PROBLEM STATEMENT
Copy the data exactly.

[Excerpts from a dataset]

☆ ☆ ☆ ☆ ☆ ☆ ☆

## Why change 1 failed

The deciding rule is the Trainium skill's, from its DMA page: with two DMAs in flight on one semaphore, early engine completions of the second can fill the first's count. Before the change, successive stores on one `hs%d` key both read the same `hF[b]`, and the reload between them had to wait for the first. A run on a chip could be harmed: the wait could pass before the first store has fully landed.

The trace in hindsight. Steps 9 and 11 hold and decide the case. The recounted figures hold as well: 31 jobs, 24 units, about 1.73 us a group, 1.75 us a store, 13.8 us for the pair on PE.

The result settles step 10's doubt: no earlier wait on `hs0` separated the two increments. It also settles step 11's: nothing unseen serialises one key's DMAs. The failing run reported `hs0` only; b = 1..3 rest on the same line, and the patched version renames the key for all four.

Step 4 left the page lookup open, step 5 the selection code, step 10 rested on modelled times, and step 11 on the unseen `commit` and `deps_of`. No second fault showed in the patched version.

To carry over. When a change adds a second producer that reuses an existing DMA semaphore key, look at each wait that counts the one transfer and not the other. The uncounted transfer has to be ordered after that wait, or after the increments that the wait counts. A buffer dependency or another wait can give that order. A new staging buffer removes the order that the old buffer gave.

☆ ☆ ☆ ☆ ☆ ☆ ☆

TASK OUTPUT
## Why change 1 failed

The deciding rule is the Trainium skill's, from its DMA page: with two DMAs in flight on one semaphore, early engine completions of the second can fill the first's count. Before the change, successive stores on one `hs%d` key both read the same `hF[b]`, and the reload between them had to wait for the first. A run on a chip could be harmed: the wait could pass before the first store has fully landed.

The trace in hindsight. Steps 9 and 11 hold and decide the case. The recounted figures hold as well: 31 jobs, 24 units, about 1.73 us a group, 1.75 us a store, 13.8 us for the pair on PE.

The result settles step 10's doubt: no earlier wait on `hs0` separated the two increments. It also settles step 11's: nothing unseen serialises one key's DMAs. The failing run reported `hs0` only; b = 1..3 rest on the same line, and the patched version renames the key for all four.

Step 4 left the page lookup open, step 5 the selection code, step 10 rested on modelled times, and step 11 on the unseen `commit` and `deps_of`. No second fault showed in the patched version.

To carry over. When a change adds a second producer that reuses an existing DMA semaphore key, look at each wait that counts the one transfer and not the other. The uncounted transfer has to be ordered after that wait, or after the increments that the wait counts. A buffer dependency or another wait can give that order. A new staging buffer removes the order that the old buffer gave.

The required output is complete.